Instructions for the task - Only one stretch of the data below is wanted: the lines from the one with "Verdict: it fails with a semaphore race." through the one with "SemaphoreRace: DVE (I-4938)", repeated exactly.

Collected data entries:
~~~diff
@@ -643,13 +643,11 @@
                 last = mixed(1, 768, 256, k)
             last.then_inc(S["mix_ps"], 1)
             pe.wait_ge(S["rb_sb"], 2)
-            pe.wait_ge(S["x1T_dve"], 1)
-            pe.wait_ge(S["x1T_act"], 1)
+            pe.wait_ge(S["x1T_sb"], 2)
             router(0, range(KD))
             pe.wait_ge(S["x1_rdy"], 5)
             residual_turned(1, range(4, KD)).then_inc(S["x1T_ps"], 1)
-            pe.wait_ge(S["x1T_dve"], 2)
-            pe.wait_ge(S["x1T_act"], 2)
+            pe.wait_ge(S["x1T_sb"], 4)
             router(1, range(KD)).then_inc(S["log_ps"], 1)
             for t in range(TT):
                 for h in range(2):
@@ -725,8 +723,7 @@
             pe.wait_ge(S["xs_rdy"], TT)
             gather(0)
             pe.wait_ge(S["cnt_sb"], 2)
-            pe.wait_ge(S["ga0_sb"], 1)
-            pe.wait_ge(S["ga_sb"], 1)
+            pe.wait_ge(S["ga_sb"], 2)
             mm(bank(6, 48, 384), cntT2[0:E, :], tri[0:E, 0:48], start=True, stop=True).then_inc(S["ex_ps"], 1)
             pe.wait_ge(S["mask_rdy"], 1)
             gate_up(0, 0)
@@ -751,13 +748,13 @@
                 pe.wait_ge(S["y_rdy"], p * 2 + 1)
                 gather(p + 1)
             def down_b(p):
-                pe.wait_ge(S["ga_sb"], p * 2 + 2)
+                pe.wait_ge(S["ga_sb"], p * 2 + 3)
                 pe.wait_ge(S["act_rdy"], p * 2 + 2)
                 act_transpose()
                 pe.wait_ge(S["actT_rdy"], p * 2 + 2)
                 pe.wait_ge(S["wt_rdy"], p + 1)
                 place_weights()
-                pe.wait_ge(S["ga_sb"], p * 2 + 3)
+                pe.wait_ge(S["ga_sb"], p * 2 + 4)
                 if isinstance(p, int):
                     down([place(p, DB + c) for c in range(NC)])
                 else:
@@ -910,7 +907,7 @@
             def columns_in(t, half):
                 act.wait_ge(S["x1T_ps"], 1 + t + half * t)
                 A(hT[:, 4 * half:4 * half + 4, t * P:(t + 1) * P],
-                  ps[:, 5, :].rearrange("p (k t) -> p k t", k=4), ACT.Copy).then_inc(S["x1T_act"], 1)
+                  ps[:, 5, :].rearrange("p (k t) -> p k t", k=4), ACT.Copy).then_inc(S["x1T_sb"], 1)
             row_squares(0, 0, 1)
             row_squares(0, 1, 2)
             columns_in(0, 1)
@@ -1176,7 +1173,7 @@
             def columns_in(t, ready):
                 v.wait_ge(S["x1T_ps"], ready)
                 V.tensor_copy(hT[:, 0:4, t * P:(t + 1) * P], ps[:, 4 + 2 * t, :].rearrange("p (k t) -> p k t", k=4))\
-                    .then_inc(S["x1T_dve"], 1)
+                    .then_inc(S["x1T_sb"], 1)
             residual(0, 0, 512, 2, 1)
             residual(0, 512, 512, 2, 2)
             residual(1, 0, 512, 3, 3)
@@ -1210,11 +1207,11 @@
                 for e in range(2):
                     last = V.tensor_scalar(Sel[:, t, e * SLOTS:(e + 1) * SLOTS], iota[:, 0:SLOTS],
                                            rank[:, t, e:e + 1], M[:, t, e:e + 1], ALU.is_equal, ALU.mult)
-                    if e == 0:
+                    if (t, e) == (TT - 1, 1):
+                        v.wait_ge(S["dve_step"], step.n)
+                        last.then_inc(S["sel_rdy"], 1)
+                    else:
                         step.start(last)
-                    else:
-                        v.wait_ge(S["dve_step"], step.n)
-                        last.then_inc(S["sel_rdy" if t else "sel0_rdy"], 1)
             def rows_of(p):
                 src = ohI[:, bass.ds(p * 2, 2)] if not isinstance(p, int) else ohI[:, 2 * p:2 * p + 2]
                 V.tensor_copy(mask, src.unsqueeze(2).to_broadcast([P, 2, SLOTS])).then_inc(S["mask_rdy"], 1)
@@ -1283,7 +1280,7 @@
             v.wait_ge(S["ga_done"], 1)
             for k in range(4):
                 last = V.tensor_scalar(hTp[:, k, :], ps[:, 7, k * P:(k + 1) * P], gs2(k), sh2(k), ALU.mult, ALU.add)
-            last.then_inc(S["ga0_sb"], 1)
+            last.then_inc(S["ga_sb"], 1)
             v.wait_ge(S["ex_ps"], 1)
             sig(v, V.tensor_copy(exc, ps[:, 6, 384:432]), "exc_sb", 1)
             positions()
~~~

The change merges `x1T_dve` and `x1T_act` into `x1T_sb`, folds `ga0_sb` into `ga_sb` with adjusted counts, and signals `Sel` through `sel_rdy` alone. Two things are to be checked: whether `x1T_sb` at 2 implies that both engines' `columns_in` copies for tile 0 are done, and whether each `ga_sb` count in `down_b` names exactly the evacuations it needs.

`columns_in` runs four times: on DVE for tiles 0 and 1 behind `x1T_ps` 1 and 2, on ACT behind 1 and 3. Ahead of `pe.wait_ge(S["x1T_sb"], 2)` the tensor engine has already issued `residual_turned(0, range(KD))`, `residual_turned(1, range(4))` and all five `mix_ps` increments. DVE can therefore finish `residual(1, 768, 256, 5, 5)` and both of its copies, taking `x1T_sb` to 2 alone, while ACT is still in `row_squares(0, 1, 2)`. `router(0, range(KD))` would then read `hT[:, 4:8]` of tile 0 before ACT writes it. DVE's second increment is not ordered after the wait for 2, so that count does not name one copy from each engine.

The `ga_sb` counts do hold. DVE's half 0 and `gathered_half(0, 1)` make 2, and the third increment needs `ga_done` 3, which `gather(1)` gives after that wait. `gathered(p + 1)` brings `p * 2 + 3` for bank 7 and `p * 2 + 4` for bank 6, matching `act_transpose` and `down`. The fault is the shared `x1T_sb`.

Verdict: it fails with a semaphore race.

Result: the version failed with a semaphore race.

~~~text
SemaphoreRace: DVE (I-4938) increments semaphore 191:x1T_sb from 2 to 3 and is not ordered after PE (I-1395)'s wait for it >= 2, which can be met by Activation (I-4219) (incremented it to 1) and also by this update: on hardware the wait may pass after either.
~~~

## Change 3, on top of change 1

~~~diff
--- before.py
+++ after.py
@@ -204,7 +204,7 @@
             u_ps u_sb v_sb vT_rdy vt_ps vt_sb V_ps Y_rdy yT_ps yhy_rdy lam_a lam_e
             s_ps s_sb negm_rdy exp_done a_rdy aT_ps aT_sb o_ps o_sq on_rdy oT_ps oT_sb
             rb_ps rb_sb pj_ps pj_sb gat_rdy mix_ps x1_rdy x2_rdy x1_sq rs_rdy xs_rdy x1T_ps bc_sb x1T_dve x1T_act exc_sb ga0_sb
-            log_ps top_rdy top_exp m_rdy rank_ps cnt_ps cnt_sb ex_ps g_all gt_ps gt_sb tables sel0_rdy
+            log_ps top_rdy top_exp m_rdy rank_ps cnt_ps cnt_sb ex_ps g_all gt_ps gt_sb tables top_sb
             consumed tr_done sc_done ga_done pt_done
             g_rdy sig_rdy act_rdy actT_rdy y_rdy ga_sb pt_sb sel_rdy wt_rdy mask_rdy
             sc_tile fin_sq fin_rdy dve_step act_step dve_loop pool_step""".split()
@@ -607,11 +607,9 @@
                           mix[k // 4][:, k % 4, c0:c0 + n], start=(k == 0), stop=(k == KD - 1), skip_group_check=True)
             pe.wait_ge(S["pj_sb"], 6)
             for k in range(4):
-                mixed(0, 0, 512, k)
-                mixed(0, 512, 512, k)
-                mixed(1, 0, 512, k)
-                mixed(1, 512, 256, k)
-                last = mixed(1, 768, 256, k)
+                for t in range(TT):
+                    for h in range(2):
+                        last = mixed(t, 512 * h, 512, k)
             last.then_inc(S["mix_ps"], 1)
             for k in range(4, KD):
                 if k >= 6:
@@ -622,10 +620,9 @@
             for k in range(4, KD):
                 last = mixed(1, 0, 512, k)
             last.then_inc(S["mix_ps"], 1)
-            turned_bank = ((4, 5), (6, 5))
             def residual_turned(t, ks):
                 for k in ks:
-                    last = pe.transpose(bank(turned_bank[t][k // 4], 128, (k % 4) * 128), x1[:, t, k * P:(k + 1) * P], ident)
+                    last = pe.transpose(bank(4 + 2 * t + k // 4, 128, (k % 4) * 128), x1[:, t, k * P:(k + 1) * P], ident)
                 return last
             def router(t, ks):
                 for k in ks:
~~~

Solution to the exercise -
Verdict: it fails with a semaphore race.

Result: the version failed with a semaphore race.

~~~text
SemaphoreRace: DVE (I-4938) increments semaphore 191:x1T_sb from 2 to 3 and is not ordered after PE (I-1395)'s wait for it >= 2, which can be met by Activation (I-4219) (incremented it to 1) and also by this update: on hardware the wait may pass after either.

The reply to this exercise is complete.